### RECORDS FOR THIS TASK

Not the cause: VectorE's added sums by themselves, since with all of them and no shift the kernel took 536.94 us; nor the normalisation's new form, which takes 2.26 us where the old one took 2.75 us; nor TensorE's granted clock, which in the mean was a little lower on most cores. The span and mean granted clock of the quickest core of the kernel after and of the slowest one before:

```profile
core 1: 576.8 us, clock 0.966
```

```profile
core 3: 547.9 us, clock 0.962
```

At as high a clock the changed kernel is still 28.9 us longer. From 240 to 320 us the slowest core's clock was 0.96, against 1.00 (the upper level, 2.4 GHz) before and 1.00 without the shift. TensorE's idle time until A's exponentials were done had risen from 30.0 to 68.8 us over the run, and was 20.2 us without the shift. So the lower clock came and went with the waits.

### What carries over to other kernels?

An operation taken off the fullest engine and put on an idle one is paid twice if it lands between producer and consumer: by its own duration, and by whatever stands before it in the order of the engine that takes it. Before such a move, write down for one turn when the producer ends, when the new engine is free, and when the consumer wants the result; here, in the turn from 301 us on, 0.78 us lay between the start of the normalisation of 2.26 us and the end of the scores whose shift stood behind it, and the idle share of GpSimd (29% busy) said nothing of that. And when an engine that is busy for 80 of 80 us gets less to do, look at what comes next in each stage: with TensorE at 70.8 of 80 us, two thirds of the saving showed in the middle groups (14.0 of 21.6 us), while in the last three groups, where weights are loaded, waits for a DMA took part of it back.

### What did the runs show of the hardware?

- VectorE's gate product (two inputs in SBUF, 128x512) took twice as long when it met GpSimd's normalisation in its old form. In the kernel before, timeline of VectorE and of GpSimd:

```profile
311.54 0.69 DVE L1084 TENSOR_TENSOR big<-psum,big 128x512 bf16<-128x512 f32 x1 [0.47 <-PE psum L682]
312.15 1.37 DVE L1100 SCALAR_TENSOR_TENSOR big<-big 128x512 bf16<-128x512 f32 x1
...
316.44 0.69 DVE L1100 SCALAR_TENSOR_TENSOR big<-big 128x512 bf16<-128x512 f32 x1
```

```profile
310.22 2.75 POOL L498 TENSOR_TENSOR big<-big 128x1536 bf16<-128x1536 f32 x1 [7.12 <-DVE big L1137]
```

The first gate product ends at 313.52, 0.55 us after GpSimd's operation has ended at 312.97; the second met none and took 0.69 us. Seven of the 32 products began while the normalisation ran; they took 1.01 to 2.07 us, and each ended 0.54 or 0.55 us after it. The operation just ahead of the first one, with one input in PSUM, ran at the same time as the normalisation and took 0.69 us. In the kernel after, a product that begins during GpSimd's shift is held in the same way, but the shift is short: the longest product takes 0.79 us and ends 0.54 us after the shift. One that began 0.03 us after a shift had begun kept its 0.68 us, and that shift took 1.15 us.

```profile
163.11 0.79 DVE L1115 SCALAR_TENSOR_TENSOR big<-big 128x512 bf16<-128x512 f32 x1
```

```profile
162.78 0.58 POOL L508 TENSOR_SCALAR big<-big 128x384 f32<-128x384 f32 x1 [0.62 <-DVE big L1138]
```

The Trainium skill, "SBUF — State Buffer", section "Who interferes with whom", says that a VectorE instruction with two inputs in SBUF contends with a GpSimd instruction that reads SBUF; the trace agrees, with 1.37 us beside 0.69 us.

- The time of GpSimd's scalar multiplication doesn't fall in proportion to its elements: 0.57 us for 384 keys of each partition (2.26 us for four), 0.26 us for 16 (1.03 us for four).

---

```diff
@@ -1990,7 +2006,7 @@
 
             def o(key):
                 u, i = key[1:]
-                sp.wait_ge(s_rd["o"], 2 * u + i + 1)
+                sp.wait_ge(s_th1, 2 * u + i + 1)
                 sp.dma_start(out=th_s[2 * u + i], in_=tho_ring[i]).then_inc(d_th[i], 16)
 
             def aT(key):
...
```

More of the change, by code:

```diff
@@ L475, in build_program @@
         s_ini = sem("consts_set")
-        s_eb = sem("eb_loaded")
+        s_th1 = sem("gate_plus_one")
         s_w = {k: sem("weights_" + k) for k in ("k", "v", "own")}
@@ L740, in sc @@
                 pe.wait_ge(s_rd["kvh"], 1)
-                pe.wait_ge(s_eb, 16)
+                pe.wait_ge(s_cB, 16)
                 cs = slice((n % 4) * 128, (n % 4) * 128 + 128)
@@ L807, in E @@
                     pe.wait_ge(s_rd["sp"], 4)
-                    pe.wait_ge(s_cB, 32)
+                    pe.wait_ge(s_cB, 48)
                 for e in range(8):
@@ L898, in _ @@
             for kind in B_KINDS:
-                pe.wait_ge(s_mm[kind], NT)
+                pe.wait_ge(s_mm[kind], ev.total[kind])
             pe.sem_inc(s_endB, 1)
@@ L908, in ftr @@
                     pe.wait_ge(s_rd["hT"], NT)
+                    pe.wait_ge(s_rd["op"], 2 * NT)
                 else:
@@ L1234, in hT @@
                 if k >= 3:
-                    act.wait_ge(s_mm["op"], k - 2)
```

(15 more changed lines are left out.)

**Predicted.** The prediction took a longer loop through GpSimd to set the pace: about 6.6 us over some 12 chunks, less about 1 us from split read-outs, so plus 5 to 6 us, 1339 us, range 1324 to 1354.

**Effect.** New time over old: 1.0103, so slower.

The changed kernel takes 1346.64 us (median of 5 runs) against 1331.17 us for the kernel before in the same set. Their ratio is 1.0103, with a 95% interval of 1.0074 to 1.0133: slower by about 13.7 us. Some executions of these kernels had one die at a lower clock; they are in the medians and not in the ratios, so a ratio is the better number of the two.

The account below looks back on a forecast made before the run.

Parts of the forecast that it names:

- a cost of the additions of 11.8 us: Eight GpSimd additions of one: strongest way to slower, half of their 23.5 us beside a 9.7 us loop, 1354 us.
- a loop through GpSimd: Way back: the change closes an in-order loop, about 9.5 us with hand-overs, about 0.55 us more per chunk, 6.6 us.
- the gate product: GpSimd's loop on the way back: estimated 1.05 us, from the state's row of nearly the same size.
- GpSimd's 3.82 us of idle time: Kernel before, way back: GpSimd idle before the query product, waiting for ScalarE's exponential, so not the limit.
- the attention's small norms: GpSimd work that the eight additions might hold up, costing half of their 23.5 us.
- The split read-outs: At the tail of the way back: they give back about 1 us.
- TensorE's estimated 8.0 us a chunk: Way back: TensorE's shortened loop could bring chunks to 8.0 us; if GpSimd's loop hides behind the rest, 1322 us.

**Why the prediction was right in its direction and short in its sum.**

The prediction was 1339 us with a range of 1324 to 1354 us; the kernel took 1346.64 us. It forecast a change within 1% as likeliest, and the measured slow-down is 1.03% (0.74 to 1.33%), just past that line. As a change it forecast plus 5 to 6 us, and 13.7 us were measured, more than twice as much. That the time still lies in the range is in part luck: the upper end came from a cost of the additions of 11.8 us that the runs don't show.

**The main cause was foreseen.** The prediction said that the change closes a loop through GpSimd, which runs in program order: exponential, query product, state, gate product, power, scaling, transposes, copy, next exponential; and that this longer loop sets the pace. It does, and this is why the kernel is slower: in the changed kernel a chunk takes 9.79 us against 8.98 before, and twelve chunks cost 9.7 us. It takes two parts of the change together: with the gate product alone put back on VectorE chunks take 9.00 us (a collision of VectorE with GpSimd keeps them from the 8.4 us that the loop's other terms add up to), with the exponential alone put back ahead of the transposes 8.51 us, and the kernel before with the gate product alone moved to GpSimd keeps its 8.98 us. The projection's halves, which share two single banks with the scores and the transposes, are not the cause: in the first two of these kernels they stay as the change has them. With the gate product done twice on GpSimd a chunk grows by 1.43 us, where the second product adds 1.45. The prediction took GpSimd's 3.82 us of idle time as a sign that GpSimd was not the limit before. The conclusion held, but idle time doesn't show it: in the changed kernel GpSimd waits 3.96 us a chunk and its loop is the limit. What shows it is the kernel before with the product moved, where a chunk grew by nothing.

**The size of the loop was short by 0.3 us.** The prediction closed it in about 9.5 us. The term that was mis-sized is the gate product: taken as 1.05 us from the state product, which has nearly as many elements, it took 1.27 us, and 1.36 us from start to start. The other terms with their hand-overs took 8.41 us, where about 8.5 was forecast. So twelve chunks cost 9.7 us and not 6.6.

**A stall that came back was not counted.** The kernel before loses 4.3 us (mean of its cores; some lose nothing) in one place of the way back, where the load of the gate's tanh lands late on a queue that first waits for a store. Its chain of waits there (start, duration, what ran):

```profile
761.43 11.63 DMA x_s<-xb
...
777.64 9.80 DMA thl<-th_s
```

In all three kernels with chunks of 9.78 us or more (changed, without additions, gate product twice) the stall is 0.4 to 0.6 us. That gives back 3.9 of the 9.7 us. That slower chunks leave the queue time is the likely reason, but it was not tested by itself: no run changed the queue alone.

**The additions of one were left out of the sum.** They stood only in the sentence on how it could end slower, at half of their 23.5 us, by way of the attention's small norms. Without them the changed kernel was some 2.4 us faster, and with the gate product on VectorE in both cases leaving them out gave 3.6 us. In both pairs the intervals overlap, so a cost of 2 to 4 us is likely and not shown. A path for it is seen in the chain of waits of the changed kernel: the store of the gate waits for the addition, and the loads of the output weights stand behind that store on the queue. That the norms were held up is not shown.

### WHAT THE TASK ASKS
Produce only the lines from the line containing "In all three" through the line containing "is not shown.", inclusive of both, exactly as they stand in the entries above.

### WRITTEN RESPONSE
In all three kernels with chunks of 9.78 us or more (changed, without additions, gate product twice) the stall is 0.4 to 0.6 us. That gives back 3.9 of the 9.7 us. That slower chunks leave the queue time is the likely reason, but it was not tested by itself: no run changed the queue alone.

**The additions of one were left out of the sum.** They stood only in the sentence on how it could end slower, at half of their 23.5 us, by way of the attention's small norms. Without them the changed kernel was some 2.4 us faster, and with the gate product on VectorE in both cases leaving them out gave 3.6 us. In both pairs the intervals overlap, so a cost of 2 to 4 us is likely and not shown. A path for it is seen in the chain of waits of the changed kernel: the store of the gate waits for the addition, and the loads of the output weights stand behind that store on the queue. That the norms were held up is not shown.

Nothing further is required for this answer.